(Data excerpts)
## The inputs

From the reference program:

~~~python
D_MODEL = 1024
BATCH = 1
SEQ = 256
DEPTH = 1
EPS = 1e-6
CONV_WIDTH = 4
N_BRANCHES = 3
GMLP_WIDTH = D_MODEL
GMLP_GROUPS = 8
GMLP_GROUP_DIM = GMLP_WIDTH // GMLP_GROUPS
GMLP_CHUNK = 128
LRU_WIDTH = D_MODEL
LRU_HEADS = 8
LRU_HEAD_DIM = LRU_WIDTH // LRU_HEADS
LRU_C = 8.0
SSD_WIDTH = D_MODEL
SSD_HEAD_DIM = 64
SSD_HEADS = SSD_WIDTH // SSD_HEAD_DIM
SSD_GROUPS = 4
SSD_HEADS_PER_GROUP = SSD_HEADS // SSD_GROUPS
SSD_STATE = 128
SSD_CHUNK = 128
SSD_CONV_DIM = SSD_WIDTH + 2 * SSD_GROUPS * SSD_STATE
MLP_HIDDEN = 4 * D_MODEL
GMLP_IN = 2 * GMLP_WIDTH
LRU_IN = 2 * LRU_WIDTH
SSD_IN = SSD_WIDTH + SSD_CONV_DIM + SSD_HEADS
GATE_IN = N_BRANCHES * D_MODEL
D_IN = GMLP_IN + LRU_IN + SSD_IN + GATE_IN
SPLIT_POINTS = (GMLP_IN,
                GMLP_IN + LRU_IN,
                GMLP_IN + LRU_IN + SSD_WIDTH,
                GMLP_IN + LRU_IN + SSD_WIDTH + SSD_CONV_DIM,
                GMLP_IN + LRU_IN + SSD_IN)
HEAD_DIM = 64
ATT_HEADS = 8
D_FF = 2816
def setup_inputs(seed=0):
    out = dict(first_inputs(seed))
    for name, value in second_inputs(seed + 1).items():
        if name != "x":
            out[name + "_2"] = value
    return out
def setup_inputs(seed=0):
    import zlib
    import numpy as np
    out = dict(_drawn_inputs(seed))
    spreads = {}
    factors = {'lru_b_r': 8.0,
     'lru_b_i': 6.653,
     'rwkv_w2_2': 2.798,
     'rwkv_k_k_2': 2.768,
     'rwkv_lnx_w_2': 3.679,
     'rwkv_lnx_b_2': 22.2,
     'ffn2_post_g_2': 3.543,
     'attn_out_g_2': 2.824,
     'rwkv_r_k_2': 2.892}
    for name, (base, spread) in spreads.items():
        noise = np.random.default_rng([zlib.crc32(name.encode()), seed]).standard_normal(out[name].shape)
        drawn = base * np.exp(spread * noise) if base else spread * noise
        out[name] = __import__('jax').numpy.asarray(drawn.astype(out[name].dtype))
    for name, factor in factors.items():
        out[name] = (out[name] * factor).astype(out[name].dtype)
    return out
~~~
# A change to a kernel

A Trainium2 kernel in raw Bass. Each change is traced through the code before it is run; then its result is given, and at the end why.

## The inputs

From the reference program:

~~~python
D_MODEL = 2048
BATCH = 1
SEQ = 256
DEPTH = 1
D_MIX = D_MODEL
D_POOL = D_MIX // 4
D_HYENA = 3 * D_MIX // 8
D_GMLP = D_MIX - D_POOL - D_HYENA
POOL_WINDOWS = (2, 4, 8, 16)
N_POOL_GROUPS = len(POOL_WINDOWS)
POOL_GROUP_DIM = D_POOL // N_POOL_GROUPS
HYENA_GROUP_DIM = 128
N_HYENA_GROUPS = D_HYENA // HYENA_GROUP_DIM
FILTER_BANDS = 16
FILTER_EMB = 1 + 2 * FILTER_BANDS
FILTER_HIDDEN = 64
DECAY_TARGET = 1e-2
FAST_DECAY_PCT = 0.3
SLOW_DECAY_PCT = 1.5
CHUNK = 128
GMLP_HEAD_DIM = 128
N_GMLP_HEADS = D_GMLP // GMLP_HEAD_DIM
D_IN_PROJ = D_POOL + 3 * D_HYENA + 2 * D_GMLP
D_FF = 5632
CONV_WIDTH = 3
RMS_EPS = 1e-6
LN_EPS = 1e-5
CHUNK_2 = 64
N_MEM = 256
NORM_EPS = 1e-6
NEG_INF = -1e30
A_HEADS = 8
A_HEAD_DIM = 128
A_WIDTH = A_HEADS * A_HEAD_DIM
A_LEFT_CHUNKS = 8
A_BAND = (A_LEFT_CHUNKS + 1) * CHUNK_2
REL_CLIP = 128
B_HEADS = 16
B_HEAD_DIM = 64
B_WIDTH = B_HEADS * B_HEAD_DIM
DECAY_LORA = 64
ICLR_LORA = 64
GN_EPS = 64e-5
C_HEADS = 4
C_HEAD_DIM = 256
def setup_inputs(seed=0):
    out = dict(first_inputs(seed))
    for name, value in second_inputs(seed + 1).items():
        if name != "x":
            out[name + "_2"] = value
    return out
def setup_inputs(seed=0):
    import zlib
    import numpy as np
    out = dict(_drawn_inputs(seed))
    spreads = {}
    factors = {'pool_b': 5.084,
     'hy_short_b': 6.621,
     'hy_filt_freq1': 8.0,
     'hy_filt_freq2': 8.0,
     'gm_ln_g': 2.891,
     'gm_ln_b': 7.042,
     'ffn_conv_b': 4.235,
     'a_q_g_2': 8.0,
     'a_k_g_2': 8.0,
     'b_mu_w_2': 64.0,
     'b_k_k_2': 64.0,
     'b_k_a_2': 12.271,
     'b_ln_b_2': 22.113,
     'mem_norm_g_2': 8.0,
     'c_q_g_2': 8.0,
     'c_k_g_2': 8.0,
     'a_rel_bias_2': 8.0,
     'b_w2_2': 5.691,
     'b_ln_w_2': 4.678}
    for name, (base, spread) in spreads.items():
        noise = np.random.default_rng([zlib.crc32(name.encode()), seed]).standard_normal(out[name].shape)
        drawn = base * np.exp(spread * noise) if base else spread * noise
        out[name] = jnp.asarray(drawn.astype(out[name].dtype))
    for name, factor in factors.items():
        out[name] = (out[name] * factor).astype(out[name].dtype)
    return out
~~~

[REQUIRED ACTION] The last part of the records is the answer, beginning at the line that holds "D_HYENA = 3 * D_MIX // 8" and including the final line, repeated exactly.

[ANSWER TO THIS TASK]
D_HYENA = 3 * D_MIX // 8
D_GMLP = D_MIX - D_POOL - D_HYENA
POOL_WINDOWS = (2, 4, 8, 16)
N_POOL_GROUPS = len(POOL_WINDOWS)
POOL_GROUP_DIM = D_POOL // N_POOL_GROUPS
HYENA_GROUP_DIM = 128
N_HYENA_GROUPS = D_HYENA // HYENA_GROUP_DIM
FILTER_BANDS = 16
FILTER_EMB = 1 + 2 * FILTER_BANDS
FILTER_HIDDEN = 64
DECAY_TARGET = 1e-2
FAST_DECAY_PCT = 0.3
SLOW_DECAY_PCT = 1.5
CHUNK = 128
GMLP_HEAD_DIM = 128
N_GMLP_HEADS = D_GMLP // GMLP_HEAD_DIM
D_IN_PROJ = D_POOL + 3 * D_HYENA + 2 * D_GMLP
D_FF = 5632
CONV_WIDTH = 3
RMS_EPS = 1e-6
LN_EPS = 1e-5
CHUNK_2 = 64
N_MEM = 256
NORM_EPS = 1e-6
NEG_INF = -1e30
A_HEADS = 8
A_HEAD_DIM = 128
A_WIDTH = A_HEADS * A_HEAD_DIM
A_LEFT_CHUNKS = 8
A_BAND = (A_LEFT_CHUNKS + 1) * CHUNK_2
REL_CLIP = 128
B_HEADS = 16
B_HEAD_DIM = 64
B_WIDTH = B_HEADS * B_HEAD_DIM
DECAY_LORA = 64
ICLR_LORA = 64
GN_EPS = 64e-5
C_HEADS = 4
C_HEAD_DIM = 256
def setup_inputs(seed=0):
    out = dict(first_inputs(seed))
    for name, value in second_inputs(seed + 1).items():
        if name != "x":
            out[name + "_2"] = value
    return out
def setup_inputs(seed=0):
    import zlib
    import numpy as np
    out = dict(_drawn_inputs(seed))
    spreads = {}
    factors = {'pool_b': 5.084,
     'hy_short_b': 6.621,
     'hy_filt_freq1': 8.0,
     'hy_filt_freq2': 8.0,
     'gm_ln_g': 2.891,
     'gm_ln_b': 7.042,
     'ffn_conv_b': 4.235,
     'a_q_g_2': 8.0,
     'a_k_g_2': 8.0,
     'b_mu_w_2': 64.0,
     'b_k_k_2': 64.0,
     'b_k_a_2': 12.271,
     'b_ln_b_2': 22.113,
     'mem_norm_g_2': 8.0,
     'c_q_g_2': 8.0,
     'c_k_g_2': 8.0,
     'a_rel_bias_2': 8.0,
     'b_w2_2': 5.691,
     'b_ln_w_2': 4.678}
    for name, (base, spread) in spreads.items():
        noise = np.random.default_rng([zlib.crc32(name.encode()), seed]).standard_normal(out[name].shape)
        drawn = base * np.exp(spread * noise) if base else spread * noise
        out[name] = jnp.asarray(drawn.astype(out[name].dtype))
    for name, factor in factors.items():
        out[name] = (out[name] * factor).astype(out[name].dtype)
    return out
~~~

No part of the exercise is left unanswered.